Task to carry out: Please output exactly the lines from the one containing "Verdict before the" through the last line of the records, both included.

Data:
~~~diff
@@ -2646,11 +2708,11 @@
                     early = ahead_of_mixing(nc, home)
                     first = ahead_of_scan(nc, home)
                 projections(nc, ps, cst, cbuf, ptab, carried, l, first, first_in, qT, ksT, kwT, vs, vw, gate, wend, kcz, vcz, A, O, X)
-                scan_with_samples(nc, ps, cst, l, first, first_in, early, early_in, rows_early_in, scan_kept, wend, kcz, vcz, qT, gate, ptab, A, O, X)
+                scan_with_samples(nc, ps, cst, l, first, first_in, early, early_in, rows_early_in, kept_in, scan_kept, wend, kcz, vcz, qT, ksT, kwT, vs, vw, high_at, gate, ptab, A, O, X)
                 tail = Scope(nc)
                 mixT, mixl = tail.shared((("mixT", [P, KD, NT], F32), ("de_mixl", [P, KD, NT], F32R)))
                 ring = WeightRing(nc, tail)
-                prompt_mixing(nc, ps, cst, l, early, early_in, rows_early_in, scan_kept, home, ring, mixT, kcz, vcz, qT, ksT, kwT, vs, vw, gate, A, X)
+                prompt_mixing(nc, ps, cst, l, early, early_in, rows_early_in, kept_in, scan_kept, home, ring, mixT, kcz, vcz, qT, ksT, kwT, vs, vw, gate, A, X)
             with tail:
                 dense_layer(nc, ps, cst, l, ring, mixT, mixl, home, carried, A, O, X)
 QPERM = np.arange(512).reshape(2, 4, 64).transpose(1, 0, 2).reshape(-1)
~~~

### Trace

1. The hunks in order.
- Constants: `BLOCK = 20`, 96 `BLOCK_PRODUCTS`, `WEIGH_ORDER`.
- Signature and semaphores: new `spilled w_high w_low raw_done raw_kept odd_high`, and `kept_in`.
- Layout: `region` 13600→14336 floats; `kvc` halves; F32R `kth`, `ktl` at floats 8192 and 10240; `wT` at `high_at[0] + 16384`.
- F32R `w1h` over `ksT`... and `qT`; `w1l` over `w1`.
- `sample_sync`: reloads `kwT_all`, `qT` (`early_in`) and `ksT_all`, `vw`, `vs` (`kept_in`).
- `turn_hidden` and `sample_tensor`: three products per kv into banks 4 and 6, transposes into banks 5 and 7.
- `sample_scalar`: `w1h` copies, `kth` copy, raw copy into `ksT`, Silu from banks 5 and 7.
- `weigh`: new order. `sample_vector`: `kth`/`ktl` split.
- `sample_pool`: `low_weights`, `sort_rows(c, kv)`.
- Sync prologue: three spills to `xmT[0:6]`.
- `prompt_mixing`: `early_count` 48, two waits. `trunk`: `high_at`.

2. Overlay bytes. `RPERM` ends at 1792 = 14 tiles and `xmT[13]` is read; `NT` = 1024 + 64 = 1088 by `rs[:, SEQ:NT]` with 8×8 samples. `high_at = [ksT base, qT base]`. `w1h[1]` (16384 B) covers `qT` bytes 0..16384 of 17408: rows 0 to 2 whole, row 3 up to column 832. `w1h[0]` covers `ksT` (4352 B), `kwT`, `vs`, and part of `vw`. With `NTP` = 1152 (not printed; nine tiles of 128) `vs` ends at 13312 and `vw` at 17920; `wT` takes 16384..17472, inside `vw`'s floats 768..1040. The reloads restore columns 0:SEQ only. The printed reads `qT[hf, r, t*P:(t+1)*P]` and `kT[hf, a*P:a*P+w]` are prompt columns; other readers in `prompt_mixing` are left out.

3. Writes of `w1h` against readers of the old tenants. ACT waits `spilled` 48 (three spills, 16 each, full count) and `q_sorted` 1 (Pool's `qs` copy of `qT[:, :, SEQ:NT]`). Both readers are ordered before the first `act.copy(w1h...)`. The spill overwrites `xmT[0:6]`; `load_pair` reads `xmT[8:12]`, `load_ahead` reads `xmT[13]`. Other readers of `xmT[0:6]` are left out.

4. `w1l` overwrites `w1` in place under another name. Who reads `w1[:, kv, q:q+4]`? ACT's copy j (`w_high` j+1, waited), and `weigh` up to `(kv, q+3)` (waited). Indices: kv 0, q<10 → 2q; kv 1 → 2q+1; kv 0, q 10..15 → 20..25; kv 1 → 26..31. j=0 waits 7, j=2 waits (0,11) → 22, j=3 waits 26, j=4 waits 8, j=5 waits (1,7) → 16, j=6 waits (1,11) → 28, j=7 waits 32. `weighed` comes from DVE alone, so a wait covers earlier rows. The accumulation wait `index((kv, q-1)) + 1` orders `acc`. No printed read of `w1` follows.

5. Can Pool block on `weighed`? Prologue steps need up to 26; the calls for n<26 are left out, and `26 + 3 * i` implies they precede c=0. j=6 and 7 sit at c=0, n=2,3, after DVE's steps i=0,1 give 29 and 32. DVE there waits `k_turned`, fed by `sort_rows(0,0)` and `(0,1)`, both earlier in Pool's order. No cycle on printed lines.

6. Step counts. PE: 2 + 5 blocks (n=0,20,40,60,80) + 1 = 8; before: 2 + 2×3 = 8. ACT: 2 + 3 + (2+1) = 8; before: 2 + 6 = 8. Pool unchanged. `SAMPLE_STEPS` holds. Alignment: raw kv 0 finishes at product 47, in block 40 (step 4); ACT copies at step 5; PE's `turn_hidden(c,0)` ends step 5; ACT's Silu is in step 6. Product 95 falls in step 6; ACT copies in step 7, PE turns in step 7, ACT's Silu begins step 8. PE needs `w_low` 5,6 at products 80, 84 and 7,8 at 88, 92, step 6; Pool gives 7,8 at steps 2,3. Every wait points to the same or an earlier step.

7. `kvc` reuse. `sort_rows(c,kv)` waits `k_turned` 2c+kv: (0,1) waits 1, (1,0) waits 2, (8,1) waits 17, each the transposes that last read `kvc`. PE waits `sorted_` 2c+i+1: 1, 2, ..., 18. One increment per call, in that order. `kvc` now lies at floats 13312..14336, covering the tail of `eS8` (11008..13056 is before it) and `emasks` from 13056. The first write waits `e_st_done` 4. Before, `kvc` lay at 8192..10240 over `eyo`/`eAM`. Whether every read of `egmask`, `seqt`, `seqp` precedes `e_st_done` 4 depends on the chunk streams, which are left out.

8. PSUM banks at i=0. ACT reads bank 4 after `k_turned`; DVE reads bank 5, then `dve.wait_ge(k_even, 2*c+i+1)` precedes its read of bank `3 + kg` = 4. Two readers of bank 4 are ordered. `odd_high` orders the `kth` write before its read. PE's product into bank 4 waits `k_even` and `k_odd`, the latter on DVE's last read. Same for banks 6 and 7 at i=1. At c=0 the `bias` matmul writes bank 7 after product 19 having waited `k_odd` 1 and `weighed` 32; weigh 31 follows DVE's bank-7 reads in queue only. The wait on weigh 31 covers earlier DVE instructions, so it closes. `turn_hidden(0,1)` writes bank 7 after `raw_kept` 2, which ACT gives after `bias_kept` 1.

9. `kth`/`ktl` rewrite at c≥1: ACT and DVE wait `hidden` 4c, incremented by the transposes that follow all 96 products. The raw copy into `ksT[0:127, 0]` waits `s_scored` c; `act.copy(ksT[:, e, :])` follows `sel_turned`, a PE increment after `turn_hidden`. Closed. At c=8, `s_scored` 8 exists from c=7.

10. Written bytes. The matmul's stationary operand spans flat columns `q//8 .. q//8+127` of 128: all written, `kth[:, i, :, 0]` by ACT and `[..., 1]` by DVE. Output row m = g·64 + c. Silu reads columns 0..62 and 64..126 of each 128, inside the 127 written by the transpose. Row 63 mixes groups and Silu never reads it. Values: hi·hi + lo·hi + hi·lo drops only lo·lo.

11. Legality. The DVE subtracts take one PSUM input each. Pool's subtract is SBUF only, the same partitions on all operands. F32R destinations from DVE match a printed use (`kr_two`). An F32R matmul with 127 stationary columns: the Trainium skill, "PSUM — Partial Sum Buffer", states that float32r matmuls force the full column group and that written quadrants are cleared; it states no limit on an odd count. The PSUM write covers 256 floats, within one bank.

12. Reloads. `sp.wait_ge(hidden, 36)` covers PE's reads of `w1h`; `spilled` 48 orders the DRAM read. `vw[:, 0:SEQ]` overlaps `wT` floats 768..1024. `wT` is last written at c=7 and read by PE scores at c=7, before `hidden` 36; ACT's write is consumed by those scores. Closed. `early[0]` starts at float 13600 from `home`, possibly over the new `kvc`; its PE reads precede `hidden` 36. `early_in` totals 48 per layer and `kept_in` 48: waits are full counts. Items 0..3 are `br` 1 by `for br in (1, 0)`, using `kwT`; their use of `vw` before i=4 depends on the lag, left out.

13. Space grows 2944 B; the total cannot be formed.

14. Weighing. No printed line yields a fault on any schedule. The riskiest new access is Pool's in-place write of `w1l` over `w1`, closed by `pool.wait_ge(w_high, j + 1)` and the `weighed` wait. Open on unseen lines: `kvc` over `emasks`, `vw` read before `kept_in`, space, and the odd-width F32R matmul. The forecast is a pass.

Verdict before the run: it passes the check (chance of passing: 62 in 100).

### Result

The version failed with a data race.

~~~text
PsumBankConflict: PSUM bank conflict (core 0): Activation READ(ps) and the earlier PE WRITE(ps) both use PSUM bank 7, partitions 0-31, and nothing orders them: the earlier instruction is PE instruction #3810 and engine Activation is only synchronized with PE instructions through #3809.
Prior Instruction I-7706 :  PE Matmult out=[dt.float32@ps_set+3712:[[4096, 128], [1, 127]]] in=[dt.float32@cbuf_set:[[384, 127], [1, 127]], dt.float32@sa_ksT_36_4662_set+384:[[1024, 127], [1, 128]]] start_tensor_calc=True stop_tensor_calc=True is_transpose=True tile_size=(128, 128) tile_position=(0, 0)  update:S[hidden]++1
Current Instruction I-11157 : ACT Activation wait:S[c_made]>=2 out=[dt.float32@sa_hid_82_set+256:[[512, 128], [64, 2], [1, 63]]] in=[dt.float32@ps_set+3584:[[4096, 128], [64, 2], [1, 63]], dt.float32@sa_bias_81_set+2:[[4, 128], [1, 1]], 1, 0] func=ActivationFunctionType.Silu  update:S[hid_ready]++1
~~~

Completed task:
Verdict before the run: it passes the check (chance of passing: 62 in 100).

### Result

The version failed with a data race.

~~~text
PsumBankConflict: PSUM bank conflict (core 0): Activation READ(ps) and the earlier PE WRITE(ps) both use PSUM bank 7, partitions 0-31, and nothing orders them: the earlier instruction is PE instruction #3810 and engine Activation is only synchronized with PE instructions through #3809.
Prior Instruction I-7706 :  PE Matmult out=[dt.float32@ps_set+3712:[[4096, 128], [1, 127]]] in=[dt.float32@cbuf_set:[[384, 127], [1, 127]], dt.float32@sa_ksT_36_4662_set+384:[[1024, 127], [1, 128]]] start_tensor_calc=True stop_tensor_calc=True is_transpose=True tile_size=(128, 128) tile_position=(0, 0)  update:S[hidden]++1
Current Instruction I-11157 : ACT Activation wait:S[c_made]>=2 out=[dt.float32@sa_hid_82_set+256:[[512, 128], [64, 2], [1, 63]]] in=[dt.float32@ps_set+3584:[[4096, 128], [64, 2], [1, 63]], dt.float32@sa_bias_81_set+2:[[4, 128], [1, 1]], 1, 0] func=ActivationFunctionType.Silu  update:S[hid_ready]++1
~~~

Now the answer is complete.